══ MATERIAL PROVIDED

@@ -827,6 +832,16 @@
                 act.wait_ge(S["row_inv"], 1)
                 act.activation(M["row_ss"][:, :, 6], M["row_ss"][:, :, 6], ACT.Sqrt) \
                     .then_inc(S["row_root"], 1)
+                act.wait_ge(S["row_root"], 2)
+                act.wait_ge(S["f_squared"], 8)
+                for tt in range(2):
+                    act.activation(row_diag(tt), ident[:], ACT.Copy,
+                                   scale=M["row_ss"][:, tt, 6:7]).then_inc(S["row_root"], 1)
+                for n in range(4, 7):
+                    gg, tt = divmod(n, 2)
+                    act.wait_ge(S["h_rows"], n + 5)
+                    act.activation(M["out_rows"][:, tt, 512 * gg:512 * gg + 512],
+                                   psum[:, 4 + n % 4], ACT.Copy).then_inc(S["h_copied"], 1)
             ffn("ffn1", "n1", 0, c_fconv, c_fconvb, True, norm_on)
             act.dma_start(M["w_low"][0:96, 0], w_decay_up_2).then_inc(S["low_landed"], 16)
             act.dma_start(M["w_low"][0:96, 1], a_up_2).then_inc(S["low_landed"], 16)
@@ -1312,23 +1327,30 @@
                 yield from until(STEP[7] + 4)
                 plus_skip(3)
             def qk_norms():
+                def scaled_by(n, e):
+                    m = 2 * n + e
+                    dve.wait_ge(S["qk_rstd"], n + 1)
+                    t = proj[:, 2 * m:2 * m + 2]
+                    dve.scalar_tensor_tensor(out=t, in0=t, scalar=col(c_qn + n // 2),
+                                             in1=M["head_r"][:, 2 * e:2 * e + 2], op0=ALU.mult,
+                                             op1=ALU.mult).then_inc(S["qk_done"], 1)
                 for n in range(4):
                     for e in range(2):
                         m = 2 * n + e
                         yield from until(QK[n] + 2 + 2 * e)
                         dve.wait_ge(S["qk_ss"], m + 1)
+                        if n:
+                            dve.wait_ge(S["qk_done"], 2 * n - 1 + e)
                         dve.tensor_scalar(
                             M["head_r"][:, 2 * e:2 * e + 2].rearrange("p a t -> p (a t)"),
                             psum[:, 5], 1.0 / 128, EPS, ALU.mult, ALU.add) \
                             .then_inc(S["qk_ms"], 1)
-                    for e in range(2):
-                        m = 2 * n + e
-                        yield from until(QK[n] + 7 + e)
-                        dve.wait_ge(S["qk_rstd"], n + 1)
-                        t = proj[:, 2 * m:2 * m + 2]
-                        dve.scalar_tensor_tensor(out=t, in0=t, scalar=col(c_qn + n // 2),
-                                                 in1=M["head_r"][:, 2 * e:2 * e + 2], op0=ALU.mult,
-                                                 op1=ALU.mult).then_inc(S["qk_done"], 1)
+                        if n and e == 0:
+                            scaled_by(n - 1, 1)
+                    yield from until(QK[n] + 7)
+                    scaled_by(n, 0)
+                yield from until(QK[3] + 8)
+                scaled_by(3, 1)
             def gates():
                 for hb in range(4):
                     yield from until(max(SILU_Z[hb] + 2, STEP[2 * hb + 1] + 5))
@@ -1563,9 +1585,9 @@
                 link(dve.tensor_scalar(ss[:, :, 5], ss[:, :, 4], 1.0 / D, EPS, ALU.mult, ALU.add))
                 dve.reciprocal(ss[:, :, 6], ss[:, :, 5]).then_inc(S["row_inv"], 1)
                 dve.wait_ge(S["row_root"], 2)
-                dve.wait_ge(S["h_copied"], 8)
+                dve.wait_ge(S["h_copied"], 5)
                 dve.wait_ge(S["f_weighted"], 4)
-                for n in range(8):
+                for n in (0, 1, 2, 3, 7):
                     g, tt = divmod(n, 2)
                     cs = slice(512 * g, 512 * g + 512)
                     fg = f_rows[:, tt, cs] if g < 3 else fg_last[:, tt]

════
══ MATERIAL PROVIDED

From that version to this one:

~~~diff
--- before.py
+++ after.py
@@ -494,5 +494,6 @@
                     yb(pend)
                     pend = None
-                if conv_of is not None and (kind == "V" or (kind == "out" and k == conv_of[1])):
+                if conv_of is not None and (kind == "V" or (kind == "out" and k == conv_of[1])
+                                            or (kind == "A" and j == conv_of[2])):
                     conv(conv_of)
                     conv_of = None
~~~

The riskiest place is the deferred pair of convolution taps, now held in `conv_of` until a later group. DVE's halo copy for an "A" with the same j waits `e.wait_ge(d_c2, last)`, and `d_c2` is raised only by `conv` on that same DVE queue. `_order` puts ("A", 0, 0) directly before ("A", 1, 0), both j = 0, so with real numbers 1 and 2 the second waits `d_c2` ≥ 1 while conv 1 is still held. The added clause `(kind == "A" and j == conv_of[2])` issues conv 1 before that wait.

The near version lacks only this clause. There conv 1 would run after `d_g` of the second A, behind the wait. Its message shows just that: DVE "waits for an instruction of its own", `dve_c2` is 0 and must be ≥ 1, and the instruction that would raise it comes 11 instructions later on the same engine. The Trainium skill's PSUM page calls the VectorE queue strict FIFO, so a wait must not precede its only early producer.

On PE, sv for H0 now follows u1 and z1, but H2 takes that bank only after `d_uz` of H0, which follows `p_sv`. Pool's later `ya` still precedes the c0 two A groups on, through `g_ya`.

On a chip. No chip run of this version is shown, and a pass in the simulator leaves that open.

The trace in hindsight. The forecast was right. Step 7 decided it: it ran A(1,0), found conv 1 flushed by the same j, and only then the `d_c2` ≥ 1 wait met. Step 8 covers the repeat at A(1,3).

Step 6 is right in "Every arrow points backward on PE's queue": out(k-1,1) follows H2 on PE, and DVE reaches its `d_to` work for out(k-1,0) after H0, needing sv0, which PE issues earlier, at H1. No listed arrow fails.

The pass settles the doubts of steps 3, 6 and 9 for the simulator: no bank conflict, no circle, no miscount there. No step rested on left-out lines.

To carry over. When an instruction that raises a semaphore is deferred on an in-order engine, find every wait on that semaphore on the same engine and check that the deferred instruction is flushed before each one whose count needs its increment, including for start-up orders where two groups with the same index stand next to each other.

════

• [TASK INSTRUCTIONS]
Among the records, find the lines that contain "bank" and copy each of them.

• [RESULT FOR THIS EXERCISE]
On PE, sv for H0 now follows u1 and z1, but H2 takes that bank only after `d_uz` of H0, which follows `p_sv`. Pool's later `ya` still precedes the c0 two A groups on, through `g_ya`.
The pass settles the doubts of steps 3, 6 and 9 for the simulator: no bank conflict, no circle, no miscount there. No step rested on left-out lines.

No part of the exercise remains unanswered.